#### Stored data entries
%%

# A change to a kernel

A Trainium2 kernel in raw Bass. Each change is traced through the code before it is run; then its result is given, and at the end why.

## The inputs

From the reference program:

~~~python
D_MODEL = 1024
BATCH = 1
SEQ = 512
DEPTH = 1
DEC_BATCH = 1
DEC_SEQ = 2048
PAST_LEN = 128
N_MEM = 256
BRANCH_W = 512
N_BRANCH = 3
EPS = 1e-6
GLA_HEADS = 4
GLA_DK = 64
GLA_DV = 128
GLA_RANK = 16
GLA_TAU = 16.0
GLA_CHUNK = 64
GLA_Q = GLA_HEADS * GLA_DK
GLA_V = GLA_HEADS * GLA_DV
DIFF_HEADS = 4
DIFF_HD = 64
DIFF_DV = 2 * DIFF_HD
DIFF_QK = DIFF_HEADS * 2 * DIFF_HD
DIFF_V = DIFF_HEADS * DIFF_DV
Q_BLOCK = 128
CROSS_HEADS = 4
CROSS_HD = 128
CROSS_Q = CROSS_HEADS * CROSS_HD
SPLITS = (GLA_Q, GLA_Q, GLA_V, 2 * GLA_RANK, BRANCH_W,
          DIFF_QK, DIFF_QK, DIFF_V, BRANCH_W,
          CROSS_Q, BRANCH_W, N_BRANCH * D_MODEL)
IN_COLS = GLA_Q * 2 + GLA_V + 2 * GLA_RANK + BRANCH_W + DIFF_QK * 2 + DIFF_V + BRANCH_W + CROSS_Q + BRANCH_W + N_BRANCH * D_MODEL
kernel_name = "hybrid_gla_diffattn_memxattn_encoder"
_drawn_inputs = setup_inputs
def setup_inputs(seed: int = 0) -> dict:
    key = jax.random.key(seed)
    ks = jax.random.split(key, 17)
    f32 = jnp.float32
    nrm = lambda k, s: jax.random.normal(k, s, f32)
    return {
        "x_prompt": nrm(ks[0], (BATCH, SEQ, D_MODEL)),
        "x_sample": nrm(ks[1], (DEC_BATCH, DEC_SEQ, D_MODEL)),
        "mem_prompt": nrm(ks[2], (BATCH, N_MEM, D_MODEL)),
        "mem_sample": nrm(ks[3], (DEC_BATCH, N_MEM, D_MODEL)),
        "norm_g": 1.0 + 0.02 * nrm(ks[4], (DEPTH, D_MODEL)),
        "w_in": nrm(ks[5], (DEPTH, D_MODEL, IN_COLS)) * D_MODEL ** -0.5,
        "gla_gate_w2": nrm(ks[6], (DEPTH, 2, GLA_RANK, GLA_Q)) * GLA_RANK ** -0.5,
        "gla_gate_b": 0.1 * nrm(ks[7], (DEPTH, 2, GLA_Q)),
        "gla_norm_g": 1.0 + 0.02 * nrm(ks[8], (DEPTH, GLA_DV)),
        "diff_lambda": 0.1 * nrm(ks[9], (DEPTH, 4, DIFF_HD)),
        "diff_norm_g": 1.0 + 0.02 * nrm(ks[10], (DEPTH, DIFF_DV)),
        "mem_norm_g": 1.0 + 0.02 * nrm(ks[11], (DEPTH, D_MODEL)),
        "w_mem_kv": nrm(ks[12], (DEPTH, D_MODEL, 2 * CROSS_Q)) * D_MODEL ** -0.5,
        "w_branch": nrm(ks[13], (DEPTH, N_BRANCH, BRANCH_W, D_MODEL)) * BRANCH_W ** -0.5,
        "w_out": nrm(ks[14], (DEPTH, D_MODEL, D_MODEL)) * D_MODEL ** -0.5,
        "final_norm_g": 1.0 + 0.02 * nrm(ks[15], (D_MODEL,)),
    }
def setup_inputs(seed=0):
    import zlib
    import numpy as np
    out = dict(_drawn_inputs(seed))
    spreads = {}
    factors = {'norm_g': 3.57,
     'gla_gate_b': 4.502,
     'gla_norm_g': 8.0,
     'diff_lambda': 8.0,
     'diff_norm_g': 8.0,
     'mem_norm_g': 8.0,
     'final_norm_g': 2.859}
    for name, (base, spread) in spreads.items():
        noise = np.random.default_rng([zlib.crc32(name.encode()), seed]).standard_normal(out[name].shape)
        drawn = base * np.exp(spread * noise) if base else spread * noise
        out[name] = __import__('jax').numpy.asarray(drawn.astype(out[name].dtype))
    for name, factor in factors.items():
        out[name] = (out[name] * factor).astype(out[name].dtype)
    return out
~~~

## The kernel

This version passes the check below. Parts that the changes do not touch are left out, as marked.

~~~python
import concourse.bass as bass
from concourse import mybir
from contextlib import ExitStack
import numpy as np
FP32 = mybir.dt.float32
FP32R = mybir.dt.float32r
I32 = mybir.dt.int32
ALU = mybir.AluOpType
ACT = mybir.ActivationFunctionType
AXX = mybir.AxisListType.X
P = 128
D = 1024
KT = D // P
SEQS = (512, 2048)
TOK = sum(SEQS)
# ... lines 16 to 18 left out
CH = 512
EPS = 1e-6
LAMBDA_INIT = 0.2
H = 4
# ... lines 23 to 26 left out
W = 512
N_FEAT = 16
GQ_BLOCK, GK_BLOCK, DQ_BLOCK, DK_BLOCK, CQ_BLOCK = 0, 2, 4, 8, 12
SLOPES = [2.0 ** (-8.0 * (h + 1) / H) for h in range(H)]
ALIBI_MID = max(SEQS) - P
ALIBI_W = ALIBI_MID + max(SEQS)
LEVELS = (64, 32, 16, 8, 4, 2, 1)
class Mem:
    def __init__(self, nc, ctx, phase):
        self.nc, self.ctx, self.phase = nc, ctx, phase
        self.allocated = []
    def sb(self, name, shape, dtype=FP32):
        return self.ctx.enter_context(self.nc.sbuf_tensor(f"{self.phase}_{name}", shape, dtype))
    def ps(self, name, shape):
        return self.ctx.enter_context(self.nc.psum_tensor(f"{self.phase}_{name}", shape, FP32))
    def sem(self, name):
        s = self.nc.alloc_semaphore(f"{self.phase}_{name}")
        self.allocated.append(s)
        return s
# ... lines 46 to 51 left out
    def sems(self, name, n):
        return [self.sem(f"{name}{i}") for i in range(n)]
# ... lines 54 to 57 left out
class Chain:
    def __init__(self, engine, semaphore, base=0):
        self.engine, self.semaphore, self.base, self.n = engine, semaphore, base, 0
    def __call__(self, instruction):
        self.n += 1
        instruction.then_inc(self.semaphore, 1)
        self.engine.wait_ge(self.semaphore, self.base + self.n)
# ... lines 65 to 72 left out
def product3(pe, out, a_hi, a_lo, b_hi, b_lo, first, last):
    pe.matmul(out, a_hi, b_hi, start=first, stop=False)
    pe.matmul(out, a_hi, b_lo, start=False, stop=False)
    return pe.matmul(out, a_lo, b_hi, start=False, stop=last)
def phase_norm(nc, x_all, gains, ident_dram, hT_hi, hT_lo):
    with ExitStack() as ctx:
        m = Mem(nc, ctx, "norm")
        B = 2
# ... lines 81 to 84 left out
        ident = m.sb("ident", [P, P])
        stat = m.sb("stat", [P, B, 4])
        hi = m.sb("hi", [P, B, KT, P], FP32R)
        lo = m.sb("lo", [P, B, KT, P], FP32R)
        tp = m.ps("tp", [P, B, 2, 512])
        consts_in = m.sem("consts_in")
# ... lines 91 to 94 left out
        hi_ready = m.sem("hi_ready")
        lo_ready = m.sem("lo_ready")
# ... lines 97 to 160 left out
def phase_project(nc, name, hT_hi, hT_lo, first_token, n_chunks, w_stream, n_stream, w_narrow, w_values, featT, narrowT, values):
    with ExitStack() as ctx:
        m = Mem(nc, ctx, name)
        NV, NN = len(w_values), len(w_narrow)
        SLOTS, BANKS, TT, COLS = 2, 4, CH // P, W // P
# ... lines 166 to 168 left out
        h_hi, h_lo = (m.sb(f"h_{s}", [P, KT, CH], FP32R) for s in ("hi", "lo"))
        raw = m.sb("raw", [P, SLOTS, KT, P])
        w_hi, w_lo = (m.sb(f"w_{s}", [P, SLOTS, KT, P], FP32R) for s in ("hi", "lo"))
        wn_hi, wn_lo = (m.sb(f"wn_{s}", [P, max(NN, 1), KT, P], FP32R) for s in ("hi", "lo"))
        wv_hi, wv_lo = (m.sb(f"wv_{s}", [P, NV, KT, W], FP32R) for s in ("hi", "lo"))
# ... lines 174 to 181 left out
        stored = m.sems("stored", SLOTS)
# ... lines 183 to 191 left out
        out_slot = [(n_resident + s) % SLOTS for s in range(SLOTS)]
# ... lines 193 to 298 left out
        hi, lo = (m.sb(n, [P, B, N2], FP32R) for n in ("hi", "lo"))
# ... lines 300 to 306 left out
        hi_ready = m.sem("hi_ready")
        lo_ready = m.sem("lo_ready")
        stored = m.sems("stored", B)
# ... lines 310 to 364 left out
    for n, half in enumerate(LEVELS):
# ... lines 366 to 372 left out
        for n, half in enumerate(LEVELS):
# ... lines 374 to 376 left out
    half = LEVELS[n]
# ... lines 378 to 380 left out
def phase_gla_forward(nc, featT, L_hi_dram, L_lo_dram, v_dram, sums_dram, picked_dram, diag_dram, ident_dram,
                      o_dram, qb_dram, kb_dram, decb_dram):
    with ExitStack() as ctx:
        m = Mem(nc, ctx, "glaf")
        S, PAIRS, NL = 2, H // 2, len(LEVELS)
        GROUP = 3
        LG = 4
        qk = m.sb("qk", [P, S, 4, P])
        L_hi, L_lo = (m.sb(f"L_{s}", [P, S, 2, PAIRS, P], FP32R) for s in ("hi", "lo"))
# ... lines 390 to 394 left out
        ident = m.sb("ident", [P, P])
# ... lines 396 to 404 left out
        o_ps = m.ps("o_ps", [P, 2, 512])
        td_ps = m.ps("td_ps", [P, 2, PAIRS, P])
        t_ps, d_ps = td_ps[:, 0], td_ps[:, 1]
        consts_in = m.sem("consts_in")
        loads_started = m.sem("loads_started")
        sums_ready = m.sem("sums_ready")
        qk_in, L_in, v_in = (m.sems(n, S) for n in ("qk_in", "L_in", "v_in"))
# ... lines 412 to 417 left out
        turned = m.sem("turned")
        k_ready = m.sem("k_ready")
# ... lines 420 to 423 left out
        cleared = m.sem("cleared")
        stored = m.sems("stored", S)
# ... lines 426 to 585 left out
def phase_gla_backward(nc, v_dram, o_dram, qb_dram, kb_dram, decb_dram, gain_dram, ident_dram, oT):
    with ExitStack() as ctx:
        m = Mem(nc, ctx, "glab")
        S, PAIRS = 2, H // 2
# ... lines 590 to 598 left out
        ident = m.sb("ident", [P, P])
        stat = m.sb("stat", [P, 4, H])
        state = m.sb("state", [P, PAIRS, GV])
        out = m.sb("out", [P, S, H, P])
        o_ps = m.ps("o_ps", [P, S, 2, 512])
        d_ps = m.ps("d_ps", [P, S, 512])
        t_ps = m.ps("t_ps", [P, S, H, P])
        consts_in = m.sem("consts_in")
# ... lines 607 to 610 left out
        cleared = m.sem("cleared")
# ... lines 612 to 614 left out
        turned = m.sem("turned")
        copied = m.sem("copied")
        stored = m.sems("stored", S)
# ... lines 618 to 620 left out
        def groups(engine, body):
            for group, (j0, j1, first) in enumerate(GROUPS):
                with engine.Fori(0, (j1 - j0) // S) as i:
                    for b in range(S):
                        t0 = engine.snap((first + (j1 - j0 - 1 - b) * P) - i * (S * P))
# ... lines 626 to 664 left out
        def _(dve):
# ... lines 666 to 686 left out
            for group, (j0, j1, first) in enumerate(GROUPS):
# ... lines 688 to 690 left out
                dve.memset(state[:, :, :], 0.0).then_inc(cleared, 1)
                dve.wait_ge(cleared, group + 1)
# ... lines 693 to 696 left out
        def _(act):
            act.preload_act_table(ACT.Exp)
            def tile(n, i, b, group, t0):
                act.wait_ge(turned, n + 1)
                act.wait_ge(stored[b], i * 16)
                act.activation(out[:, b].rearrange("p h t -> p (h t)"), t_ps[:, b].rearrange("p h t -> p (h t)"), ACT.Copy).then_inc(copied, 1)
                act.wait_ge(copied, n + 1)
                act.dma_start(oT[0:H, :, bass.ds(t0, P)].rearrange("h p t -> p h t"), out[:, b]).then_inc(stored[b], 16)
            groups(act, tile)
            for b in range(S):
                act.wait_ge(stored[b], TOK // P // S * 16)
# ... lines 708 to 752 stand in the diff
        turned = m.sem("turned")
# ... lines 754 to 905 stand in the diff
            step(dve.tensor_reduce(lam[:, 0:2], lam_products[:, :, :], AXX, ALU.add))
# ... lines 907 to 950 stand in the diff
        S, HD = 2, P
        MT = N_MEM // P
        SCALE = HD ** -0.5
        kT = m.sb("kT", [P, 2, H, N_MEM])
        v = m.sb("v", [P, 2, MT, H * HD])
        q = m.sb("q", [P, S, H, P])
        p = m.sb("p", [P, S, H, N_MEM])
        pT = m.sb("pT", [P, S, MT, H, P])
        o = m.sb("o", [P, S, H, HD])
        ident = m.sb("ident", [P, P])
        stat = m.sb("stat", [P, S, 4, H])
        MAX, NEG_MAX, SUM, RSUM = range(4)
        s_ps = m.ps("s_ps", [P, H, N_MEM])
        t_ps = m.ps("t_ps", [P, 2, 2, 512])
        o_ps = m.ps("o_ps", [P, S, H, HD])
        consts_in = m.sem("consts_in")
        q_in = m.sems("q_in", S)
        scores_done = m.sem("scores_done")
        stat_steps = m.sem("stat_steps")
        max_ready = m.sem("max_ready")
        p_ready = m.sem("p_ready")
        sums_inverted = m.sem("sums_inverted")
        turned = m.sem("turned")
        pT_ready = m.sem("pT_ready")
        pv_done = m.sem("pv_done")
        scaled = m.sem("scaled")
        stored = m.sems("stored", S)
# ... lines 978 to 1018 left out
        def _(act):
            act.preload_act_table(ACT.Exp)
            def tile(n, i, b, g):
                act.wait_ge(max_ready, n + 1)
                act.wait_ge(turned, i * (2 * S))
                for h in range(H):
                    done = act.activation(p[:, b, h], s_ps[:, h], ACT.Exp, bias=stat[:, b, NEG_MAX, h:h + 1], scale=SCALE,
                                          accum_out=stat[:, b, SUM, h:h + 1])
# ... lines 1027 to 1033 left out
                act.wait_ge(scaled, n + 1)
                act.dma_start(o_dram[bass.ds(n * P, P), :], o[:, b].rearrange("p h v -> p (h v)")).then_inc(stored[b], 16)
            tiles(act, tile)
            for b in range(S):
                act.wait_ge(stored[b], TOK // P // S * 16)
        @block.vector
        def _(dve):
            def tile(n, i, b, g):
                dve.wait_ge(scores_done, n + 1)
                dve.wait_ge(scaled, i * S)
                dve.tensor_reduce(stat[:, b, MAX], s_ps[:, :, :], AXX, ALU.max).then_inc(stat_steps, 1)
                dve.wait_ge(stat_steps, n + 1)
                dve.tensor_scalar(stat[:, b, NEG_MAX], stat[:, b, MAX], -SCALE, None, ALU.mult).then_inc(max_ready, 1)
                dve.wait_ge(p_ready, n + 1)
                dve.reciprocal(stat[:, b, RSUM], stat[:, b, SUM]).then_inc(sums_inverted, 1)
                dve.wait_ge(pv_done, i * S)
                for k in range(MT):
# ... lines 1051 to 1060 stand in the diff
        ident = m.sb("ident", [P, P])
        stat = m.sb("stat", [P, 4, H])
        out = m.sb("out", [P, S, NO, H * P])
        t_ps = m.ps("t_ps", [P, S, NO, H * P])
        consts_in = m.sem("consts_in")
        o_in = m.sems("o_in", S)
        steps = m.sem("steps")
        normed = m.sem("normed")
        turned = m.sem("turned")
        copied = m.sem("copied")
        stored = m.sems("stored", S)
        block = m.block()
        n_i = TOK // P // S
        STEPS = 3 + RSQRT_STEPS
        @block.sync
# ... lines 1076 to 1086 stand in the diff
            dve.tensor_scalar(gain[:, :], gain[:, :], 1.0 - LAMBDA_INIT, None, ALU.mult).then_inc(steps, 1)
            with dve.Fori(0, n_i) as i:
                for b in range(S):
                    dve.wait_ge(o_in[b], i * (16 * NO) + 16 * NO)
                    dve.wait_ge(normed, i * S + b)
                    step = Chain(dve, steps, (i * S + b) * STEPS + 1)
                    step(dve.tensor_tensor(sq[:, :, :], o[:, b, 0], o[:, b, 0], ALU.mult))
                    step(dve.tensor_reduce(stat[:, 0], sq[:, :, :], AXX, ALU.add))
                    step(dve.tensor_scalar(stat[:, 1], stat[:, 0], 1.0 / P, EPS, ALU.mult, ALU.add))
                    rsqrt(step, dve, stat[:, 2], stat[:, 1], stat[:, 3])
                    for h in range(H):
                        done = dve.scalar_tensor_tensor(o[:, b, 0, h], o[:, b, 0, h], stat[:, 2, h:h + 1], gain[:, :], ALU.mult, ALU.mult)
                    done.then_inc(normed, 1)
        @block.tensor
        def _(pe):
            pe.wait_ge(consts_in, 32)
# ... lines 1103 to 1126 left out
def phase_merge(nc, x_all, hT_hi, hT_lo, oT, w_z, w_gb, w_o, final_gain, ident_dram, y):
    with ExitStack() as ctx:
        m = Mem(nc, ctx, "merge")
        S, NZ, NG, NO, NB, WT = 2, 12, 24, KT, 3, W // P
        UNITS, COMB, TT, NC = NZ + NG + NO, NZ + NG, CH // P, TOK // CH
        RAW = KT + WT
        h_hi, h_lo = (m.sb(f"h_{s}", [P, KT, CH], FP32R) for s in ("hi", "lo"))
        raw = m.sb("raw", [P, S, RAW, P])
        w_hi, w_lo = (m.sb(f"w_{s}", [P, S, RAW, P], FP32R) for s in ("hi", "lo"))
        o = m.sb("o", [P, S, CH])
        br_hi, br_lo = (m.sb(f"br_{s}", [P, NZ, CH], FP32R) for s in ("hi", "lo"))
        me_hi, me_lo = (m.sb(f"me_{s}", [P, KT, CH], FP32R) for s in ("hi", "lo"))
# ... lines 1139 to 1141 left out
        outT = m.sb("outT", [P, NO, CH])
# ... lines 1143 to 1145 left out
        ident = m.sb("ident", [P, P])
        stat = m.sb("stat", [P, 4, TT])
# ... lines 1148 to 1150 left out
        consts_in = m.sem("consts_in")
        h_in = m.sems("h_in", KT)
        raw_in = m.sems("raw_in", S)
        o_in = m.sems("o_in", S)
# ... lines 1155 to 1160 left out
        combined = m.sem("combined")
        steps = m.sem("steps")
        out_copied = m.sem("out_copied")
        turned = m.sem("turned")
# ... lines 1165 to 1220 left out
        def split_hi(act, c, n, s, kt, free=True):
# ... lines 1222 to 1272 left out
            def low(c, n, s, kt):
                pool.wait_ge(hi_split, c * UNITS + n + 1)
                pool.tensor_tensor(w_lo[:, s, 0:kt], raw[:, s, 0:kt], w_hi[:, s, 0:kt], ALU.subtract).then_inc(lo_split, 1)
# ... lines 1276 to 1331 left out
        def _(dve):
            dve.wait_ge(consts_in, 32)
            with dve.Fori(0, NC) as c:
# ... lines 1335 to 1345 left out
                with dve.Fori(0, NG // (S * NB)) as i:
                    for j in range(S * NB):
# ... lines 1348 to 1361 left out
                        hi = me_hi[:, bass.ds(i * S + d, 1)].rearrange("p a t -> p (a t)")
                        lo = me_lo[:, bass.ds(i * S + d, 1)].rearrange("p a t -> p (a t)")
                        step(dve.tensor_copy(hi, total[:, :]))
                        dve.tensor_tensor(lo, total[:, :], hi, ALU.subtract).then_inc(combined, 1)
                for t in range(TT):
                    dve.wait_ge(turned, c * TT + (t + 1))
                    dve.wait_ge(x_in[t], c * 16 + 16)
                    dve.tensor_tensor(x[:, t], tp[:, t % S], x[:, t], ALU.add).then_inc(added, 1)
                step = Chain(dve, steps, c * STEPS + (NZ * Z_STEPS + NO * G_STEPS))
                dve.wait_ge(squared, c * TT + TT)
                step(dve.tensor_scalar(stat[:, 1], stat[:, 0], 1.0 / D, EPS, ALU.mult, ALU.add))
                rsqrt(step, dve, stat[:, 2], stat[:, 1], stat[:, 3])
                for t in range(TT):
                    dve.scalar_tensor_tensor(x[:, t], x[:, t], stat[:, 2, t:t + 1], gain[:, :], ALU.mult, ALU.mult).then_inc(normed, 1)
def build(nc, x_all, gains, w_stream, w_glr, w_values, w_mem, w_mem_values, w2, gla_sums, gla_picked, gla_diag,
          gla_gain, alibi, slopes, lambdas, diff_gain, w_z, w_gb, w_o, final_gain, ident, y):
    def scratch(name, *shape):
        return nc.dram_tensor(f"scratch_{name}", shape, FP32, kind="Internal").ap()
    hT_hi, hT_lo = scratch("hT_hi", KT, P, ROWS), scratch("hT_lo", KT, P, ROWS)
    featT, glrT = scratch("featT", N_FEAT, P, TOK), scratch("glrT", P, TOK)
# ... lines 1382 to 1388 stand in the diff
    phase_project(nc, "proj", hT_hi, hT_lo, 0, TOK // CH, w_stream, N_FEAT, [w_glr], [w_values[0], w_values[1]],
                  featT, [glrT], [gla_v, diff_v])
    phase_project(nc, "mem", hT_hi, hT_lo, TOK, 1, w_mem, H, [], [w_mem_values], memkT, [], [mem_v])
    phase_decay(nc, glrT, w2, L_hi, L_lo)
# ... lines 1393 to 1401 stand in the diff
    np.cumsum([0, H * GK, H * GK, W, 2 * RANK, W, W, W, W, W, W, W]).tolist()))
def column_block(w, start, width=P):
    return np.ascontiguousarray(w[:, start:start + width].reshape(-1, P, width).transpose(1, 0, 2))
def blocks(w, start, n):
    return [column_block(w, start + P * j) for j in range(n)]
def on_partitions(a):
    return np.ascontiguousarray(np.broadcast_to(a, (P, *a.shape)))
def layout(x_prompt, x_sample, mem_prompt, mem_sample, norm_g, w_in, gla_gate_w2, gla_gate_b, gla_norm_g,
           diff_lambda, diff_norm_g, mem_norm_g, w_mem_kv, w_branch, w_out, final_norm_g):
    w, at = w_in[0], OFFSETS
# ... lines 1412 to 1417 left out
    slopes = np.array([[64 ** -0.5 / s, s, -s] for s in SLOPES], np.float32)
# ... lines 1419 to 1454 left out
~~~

%%

A single number is requested: the count of lines in the data that hold "stop".

3